**EXERCISE:** Each line with the word "starts" must appear in the answer, copied from the records.

**Collected data:**
· · · · · · ·
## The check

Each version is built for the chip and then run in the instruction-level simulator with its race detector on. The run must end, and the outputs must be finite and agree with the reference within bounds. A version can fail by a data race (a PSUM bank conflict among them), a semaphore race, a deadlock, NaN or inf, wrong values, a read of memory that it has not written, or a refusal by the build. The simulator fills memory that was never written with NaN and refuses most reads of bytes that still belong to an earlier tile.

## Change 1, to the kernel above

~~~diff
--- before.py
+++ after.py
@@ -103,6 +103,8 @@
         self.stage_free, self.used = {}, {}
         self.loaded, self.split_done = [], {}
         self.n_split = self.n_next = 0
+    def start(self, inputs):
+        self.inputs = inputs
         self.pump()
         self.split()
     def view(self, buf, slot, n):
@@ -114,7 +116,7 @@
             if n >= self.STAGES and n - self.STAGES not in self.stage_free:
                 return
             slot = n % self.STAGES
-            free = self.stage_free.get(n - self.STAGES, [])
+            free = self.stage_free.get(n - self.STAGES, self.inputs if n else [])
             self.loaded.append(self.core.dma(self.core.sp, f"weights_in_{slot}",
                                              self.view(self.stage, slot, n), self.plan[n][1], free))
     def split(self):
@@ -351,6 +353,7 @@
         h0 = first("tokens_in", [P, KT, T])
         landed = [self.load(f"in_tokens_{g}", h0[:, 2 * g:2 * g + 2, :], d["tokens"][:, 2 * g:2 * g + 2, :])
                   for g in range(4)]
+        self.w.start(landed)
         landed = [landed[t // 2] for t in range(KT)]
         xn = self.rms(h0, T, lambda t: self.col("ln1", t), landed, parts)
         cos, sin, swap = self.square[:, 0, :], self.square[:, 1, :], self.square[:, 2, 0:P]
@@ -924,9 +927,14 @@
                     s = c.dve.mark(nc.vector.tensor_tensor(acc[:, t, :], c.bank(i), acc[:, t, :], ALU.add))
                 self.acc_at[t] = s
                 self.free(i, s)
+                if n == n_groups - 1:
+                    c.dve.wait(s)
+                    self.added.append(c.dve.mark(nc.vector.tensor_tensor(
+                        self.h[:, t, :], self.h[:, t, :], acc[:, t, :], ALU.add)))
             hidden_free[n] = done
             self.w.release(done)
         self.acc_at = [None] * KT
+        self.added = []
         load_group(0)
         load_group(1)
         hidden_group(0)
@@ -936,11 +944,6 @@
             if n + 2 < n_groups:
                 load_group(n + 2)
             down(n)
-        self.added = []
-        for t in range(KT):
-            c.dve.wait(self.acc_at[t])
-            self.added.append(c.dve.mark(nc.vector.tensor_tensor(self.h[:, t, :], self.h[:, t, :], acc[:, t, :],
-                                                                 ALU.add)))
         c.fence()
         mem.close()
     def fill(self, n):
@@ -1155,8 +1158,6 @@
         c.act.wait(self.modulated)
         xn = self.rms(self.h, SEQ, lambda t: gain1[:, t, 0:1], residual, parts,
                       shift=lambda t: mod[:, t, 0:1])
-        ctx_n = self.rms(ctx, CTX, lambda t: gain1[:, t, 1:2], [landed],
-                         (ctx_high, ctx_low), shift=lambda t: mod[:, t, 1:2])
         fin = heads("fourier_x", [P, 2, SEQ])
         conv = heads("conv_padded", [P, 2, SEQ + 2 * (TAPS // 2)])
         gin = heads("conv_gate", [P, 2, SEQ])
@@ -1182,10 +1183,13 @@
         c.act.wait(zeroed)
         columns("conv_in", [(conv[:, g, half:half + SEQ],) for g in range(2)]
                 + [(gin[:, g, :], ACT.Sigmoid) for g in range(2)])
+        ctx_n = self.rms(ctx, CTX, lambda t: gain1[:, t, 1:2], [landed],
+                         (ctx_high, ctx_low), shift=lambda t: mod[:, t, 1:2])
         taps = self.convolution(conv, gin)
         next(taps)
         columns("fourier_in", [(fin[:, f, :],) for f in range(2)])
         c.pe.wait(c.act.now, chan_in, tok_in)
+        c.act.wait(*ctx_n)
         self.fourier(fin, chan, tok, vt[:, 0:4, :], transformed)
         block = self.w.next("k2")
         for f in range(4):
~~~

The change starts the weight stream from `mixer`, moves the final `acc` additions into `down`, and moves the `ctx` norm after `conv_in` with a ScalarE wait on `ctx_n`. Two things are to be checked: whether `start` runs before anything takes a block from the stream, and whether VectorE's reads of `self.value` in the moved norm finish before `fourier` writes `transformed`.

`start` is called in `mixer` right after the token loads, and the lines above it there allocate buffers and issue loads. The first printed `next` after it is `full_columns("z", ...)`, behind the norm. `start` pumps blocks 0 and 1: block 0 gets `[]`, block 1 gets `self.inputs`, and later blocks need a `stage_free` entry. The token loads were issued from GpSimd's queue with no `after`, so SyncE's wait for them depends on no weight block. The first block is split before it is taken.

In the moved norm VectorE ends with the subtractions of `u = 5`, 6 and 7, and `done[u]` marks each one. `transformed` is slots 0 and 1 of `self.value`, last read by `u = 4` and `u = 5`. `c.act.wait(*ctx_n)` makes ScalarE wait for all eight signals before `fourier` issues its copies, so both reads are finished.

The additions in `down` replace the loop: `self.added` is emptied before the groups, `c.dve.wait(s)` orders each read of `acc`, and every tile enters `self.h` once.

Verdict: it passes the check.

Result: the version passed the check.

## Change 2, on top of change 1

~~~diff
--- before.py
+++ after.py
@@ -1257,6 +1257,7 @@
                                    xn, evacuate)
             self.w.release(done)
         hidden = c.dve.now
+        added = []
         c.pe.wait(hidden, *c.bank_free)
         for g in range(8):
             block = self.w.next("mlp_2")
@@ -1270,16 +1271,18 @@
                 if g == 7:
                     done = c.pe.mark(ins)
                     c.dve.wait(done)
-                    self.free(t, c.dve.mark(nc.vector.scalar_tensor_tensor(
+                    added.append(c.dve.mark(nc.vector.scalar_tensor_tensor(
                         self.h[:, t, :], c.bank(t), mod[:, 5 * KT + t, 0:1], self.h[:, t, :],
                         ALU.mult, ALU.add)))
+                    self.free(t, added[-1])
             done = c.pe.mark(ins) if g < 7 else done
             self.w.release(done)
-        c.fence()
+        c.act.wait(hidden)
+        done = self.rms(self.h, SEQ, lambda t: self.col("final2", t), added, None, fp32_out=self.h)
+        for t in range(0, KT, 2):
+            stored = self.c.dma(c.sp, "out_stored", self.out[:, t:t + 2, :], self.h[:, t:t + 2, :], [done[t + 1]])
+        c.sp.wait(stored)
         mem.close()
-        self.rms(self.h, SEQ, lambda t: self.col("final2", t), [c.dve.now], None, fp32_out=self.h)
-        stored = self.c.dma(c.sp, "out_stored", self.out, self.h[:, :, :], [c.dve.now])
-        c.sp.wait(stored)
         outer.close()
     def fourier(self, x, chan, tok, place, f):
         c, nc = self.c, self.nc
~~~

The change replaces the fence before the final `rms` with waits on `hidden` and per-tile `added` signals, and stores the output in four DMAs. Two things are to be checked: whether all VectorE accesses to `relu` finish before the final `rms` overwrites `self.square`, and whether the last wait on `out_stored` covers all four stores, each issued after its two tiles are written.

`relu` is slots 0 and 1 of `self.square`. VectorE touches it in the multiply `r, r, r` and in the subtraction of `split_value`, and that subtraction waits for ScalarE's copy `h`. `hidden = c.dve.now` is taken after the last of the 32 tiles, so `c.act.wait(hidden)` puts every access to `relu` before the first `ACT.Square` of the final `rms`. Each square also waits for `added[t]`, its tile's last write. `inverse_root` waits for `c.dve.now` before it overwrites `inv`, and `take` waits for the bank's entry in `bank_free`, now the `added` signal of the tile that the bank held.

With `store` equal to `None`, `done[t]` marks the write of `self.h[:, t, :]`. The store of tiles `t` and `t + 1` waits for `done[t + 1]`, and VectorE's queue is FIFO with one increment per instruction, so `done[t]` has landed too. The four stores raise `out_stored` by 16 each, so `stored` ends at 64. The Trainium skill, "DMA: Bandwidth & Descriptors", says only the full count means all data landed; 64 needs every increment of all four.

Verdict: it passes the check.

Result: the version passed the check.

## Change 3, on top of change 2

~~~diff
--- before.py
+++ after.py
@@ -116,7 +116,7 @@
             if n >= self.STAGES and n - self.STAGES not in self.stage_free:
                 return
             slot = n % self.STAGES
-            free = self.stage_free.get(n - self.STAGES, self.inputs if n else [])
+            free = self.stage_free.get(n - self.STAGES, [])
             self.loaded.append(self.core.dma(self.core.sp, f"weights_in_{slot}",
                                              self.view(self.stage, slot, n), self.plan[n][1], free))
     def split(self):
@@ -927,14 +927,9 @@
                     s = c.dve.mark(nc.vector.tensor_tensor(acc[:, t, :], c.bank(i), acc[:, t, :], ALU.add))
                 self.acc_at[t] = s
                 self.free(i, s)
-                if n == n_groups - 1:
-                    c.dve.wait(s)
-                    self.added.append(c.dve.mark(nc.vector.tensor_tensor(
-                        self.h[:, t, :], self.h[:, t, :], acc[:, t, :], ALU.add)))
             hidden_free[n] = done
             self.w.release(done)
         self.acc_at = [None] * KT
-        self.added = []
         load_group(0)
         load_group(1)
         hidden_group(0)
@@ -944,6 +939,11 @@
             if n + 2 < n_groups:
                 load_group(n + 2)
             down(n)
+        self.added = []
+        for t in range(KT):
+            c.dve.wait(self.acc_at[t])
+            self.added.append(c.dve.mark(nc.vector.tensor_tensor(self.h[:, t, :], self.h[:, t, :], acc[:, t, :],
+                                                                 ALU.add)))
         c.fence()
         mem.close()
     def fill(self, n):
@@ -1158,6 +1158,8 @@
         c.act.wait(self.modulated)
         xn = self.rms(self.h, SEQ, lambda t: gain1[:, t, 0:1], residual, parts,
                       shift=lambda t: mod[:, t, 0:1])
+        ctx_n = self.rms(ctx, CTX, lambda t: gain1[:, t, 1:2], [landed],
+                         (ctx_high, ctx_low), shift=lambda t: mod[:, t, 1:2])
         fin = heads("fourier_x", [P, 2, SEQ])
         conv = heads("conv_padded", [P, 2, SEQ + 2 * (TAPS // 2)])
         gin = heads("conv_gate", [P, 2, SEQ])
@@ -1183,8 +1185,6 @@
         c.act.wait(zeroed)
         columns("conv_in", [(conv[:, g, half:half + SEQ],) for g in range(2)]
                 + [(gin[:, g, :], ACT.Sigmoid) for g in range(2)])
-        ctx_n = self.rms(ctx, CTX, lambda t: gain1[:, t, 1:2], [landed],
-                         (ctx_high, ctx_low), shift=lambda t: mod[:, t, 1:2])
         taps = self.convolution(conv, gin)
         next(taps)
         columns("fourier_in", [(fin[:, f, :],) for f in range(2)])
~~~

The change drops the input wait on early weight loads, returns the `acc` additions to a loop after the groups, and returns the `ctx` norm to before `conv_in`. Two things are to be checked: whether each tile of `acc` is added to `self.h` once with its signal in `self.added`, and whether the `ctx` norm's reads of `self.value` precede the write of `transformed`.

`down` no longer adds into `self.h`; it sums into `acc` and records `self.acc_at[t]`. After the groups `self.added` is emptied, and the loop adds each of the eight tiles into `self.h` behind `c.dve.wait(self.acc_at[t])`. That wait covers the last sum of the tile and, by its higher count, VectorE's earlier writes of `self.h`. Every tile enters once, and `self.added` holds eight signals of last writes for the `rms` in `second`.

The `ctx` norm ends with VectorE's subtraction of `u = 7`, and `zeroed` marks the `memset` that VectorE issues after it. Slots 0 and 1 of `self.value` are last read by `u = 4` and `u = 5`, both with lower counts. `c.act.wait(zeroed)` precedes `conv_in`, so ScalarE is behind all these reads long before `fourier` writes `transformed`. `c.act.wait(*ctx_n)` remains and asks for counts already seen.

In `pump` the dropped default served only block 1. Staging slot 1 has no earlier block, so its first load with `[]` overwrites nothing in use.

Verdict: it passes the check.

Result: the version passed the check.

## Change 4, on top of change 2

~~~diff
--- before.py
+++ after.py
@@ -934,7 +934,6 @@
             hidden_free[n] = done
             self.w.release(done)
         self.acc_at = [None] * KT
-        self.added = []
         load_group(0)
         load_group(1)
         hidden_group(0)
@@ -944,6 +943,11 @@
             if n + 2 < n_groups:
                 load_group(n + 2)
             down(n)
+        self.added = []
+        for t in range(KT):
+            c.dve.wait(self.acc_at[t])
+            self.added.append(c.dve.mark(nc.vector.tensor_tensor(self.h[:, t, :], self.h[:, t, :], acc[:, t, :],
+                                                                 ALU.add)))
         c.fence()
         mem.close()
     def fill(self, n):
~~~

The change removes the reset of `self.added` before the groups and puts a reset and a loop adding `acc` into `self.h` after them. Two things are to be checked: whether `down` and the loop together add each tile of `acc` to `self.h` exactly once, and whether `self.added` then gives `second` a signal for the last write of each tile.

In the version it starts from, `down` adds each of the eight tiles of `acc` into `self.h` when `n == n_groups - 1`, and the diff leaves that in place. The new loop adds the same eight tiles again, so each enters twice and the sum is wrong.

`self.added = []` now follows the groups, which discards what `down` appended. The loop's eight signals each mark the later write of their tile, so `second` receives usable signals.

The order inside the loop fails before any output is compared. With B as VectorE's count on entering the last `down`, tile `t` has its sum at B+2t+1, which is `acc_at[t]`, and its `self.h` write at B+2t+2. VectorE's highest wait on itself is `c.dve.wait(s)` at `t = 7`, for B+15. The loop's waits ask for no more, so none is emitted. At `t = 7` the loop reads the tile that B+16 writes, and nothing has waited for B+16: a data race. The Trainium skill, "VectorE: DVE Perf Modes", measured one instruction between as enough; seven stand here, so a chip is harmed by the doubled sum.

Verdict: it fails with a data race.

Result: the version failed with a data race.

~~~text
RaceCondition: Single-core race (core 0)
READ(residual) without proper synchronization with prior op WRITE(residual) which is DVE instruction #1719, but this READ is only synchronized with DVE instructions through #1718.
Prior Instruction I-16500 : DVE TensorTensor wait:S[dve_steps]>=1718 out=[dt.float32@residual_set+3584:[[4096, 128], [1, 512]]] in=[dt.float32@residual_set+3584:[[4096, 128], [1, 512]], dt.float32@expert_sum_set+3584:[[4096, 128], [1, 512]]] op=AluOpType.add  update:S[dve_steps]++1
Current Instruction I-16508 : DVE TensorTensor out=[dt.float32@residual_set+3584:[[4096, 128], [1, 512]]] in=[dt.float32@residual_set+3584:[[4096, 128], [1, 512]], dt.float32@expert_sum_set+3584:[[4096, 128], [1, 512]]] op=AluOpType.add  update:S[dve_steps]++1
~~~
· · · · · · ·
**EXERCISE RESULT:**
The change starts the weight stream from `mixer`, moves the final `acc` additions into `down`, and moves the `ctx` norm after `conv_in` with a ScalarE wait on `ctx_n`. Two things are to be checked: whether `start` runs before anything takes a block from the stream, and whether VectorE's reads of `self.value` in the moved norm finish before `fourier` writes `transformed`.
In the version it starts from, `down` adds each of the eight tiles of `acc` into `self.h` when `n == n_groups - 1`, and the diff leaves that in place. The new loop adds the same eight tiles again, so each enters twice and the sum is wrong.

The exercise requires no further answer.